_EXERCISE BRIEF:_ Copy the listing exactly. Omit nothing.

_RECORDS TO PROCESS:_
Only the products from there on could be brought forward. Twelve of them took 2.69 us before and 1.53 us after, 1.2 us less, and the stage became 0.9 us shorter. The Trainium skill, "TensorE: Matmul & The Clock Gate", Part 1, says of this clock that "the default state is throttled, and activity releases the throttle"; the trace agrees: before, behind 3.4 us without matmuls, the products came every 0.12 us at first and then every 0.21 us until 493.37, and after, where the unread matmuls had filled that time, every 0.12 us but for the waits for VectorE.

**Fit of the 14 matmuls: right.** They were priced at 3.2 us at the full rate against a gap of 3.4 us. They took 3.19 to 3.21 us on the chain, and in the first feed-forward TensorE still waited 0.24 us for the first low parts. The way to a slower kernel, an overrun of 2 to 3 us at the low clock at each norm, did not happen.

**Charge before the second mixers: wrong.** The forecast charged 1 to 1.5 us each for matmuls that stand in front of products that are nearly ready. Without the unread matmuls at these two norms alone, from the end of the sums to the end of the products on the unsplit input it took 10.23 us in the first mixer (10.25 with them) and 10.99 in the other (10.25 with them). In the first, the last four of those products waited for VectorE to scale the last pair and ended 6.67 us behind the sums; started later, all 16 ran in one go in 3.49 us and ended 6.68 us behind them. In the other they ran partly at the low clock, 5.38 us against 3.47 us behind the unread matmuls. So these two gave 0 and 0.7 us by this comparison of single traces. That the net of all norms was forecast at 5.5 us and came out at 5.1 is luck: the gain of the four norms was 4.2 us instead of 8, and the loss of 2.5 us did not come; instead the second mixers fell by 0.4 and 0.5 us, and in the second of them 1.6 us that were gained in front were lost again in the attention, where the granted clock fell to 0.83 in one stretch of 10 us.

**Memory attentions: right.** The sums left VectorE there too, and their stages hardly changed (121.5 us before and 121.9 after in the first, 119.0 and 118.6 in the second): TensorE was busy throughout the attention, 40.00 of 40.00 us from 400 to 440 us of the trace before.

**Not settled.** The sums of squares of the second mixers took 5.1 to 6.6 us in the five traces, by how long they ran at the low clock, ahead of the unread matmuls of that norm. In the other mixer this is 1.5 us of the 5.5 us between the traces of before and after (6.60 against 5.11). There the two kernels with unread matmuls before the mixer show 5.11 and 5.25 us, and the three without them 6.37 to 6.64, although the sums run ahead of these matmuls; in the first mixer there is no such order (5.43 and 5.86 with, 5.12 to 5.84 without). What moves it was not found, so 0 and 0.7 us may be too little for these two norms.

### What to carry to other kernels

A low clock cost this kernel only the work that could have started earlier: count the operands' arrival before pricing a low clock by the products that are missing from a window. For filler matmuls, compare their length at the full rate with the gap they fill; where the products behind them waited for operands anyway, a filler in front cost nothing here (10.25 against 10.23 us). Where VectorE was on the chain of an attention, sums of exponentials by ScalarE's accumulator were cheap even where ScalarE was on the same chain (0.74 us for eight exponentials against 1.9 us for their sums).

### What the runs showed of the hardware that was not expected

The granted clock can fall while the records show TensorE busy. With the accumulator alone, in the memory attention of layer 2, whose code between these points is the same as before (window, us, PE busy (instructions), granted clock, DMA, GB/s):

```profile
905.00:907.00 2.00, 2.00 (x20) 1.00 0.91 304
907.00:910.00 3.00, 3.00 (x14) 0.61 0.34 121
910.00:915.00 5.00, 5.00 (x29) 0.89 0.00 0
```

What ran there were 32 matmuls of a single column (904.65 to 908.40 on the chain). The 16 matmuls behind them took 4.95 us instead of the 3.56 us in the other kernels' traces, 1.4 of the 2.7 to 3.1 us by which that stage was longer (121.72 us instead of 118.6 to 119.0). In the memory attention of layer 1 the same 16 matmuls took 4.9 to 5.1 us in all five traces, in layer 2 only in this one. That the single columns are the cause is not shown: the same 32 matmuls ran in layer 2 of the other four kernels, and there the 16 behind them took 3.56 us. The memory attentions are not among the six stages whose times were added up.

_ANSWER AREA:_
Only the products from there on could be brought forward. Twelve of them took 2.69 us before and 1.53 us after, 1.2 us less, and the stage became 0.9 us shorter. The Trainium skill, "TensorE: Matmul & The Clock Gate", Part 1, says of this clock that "the default state is throttled, and activity releases the throttle"; the trace agrees: before, behind 3.4 us without matmuls, the products came every 0.12 us at first and then every 0.21 us until 493.37, and after, where the unread matmuls had filled that time, every 0.12 us but for the waits for VectorE.

**Fit of the 14 matmuls: right.** They were priced at 3.2 us at the full rate against a gap of 3.4 us. They took 3.19 to 3.21 us on the chain, and in the first feed-forward TensorE still waited 0.24 us for the first low parts. The way to a slower kernel, an overrun of 2 to 3 us at the low clock at each norm, did not happen.

**Charge before the second mixers: wrong.** The forecast charged 1 to 1.5 us each for matmuls that stand in front of products that are nearly ready. Without the unread matmuls at these two norms alone, from the end of the sums to the end of the products on the unsplit input it took 10.23 us in the first mixer (10.25 with them) and 10.99 in the other (10.25 with them). In the first, the last four of those products waited for VectorE to scale the last pair and ended 6.67 us behind the sums; started later, all 16 ran in one go in 3.49 us and ended 6.68 us behind them. In the other they ran partly at the low clock, 5.38 us against 3.47 us behind the unread matmuls. So these two gave 0 and 0.7 us by this comparison of single traces. That the net of all norms was forecast at 5.5 us and came out at 5.1 is luck: the gain of the four norms was 4.2 us instead of 8, and the loss of 2.5 us did not come; instead the second mixers fell by 0.4 and 0.5 us, and in the second of them 1.6 us that were gained in front were lost again in the attention, where the granted clock fell to 0.83 in one stretch of 10 us.

**Memory attentions: right.** The sums left VectorE there too, and their stages hardly changed (121.5 us before and 121.9 after in the first, 119.0 and 118.6 in the second): TensorE was busy throughout the attention, 40.00 of 40.00 us from 400 to 440 us of the trace before.

**Not settled.** The sums of squares of the second mixers took 5.1 to 6.6 us in the five traces, by how long they ran at the low clock, ahead of the unread matmuls of that norm. In the other mixer this is 1.5 us of the 5.5 us between the traces of before and after (6.60 against 5.11). There the two kernels with unread matmuls before the mixer show 5.11 and 5.25 us, and the three without them 6.37 to 6.64, although the sums run ahead of these matmuls; in the first mixer there is no such order (5.43 and 5.86 with, 5.12 to 5.84 without). What moves it was not found, so 0 and 0.7 us may be too little for these two norms.

### What to carry to other kernels

A low clock cost this kernel only the work that could have started earlier: count the operands' arrival before pricing a low clock by the products that are missing from a window. For filler matmuls, compare their length at the full rate with the gap they fill; where the products behind them waited for operands anyway, a filler in front cost nothing here (10.25 against 10.23 us). Where VectorE was on the chain of an attention, sums of exponentials by ScalarE's accumulator were cheap even where ScalarE was on the same chain (0.74 us for eight exponentials against 1.9 us for their sums).

### What the runs showed of the hardware that was not expected

The granted clock can fall while the records show TensorE busy. With the accumulator alone, in the memory attention of layer 2, whose code between these points is the same as before (window, us, PE busy (instructions), granted clock, DMA, GB/s):

```profile
905.00:907.00 2.00, 2.00 (x20) 1.00 0.91 304
907.00:910.00 3.00, 3.00 (x14) 0.61 0.34 121
910.00:915.00 5.00, 5.00 (x29) 0.89 0.00 0
```

What ran there were 32 matmuls of a single column (904.65 to 908.40 on the chain). The 16 matmuls behind them took 4.95 us instead of the 3.56 us in the other kernels' traces, 1.4 of the 2.7 to 3.1 us by which that stage was longer (121.72 us instead of 118.6 to 119.0). In the memory attention of layer 1 the same 16 matmuls took 4.9 to 5.1 us in all five traces, in layer 2 only in this one. That the single columns are the cause is not shown: the same 32 matmuls ran in layer 2 of the other four kernels, and there the 16 behind them took 3.56 us. The memory attentions are not among the six stages whose times were added up.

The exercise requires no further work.